--- START ---
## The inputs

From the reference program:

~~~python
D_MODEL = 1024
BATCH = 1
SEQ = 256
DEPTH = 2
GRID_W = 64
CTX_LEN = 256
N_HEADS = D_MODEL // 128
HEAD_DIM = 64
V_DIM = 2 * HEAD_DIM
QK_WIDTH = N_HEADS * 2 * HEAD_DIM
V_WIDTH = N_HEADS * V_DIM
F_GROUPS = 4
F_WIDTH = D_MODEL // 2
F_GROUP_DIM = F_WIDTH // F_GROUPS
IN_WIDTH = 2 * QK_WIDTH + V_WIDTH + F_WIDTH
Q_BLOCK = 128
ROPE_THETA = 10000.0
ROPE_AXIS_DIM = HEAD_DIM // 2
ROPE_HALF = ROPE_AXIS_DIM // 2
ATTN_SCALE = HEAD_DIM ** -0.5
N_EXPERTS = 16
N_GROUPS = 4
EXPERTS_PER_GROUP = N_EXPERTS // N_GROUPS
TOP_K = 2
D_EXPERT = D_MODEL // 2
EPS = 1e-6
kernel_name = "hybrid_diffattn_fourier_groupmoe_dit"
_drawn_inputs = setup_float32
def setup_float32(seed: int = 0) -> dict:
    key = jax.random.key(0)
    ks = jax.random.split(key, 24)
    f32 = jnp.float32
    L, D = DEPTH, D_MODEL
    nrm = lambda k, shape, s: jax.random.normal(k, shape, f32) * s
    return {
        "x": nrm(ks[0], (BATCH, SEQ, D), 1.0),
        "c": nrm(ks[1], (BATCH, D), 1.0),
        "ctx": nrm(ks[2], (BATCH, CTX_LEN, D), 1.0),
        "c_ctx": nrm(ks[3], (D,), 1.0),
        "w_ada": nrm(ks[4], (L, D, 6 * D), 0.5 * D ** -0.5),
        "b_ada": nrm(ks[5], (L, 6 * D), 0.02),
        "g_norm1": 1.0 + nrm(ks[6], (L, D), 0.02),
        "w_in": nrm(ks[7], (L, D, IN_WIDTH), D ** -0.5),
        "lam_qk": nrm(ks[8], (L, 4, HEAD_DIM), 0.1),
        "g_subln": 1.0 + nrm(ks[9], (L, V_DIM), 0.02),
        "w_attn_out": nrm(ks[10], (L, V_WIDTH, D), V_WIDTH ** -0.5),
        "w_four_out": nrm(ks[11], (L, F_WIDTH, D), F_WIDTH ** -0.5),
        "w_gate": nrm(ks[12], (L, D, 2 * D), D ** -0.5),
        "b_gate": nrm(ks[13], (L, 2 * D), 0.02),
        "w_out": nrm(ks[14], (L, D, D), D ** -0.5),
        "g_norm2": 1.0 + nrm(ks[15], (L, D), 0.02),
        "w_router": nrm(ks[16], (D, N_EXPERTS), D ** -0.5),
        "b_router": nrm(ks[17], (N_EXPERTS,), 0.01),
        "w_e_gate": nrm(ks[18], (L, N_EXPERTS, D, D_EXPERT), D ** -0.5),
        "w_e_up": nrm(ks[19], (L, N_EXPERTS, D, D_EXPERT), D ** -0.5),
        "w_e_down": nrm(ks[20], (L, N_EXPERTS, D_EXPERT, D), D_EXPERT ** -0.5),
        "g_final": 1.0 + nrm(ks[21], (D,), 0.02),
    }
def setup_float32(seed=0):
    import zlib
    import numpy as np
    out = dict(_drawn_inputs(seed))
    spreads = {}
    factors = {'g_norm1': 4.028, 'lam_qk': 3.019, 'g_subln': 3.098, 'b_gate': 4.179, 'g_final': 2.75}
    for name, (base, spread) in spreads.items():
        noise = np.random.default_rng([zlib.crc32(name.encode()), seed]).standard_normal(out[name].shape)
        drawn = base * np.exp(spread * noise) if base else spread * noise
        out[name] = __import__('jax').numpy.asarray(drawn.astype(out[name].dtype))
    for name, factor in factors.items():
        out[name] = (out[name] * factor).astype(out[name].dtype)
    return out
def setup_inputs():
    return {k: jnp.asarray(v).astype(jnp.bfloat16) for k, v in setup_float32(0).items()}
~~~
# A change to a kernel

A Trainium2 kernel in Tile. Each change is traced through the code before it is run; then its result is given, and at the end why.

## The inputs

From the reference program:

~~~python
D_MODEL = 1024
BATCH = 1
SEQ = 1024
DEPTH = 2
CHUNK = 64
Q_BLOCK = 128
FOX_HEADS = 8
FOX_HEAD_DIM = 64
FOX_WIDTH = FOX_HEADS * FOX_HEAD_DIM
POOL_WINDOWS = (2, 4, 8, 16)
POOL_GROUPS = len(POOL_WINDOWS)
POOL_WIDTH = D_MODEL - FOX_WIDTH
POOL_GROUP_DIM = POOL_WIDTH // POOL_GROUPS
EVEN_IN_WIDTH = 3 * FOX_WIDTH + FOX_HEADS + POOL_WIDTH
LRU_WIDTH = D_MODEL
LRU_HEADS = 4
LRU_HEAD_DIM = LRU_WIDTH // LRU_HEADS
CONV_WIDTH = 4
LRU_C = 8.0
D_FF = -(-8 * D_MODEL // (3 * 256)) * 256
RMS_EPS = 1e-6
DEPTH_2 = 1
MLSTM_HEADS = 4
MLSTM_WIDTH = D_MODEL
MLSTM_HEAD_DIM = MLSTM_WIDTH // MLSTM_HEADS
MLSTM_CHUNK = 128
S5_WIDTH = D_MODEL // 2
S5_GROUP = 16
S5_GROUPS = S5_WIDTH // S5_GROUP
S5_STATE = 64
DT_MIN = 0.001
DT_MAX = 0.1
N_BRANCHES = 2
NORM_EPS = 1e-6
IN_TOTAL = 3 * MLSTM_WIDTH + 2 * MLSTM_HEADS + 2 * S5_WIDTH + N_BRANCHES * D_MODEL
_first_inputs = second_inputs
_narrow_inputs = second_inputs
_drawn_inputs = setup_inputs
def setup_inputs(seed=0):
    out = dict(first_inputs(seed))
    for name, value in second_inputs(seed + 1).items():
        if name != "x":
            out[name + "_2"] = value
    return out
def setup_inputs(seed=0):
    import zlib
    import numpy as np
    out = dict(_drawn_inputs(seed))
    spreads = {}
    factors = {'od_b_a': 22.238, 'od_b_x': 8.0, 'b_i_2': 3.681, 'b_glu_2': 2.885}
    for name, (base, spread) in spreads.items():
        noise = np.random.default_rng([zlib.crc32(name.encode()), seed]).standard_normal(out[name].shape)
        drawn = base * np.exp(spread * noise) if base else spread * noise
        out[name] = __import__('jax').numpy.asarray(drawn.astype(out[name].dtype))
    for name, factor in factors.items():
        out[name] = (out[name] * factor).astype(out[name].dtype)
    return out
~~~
--- END ---
Transcribe exactly, starting at the line with "N_BRANCHES = 2" and continuing through the last line of the data above; leave out all earlier lines.

N_BRANCHES = 2
NORM_EPS = 1e-6
IN_TOTAL = 3 * MLSTM_WIDTH + 2 * MLSTM_HEADS + 2 * S5_WIDTH + N_BRANCHES * D_MODEL
_first_inputs = second_inputs
_narrow_inputs = second_inputs
_drawn_inputs = setup_inputs
def setup_inputs(seed=0):
    out = dict(first_inputs(seed))
    for name, value in second_inputs(seed + 1).items():
        if name != "x":
            out[name + "_2"] = value
    return out
def setup_inputs(seed=0):
    import zlib
    import numpy as np
    out = dict(_drawn_inputs(seed))
    spreads = {}
    factors = {'od_b_a': 22.238, 'od_b_x': 8.0, 'b_i_2': 3.681, 'b_glu_2': 2.885}
    for name, (base, spread) in spreads.items():
        noise = np.random.default_rng([zlib.crc32(name.encode()), seed]).standard_normal(out[name].shape)
        drawn = base * np.exp(spread * noise) if base else spread * noise
        out[name] = __import__('jax').numpy.asarray(drawn.astype(out[name].dtype))
    for name, factor in factors.items():
        out[name] = (out[name] * factor).astype(out[name].dtype)
    return out
~~~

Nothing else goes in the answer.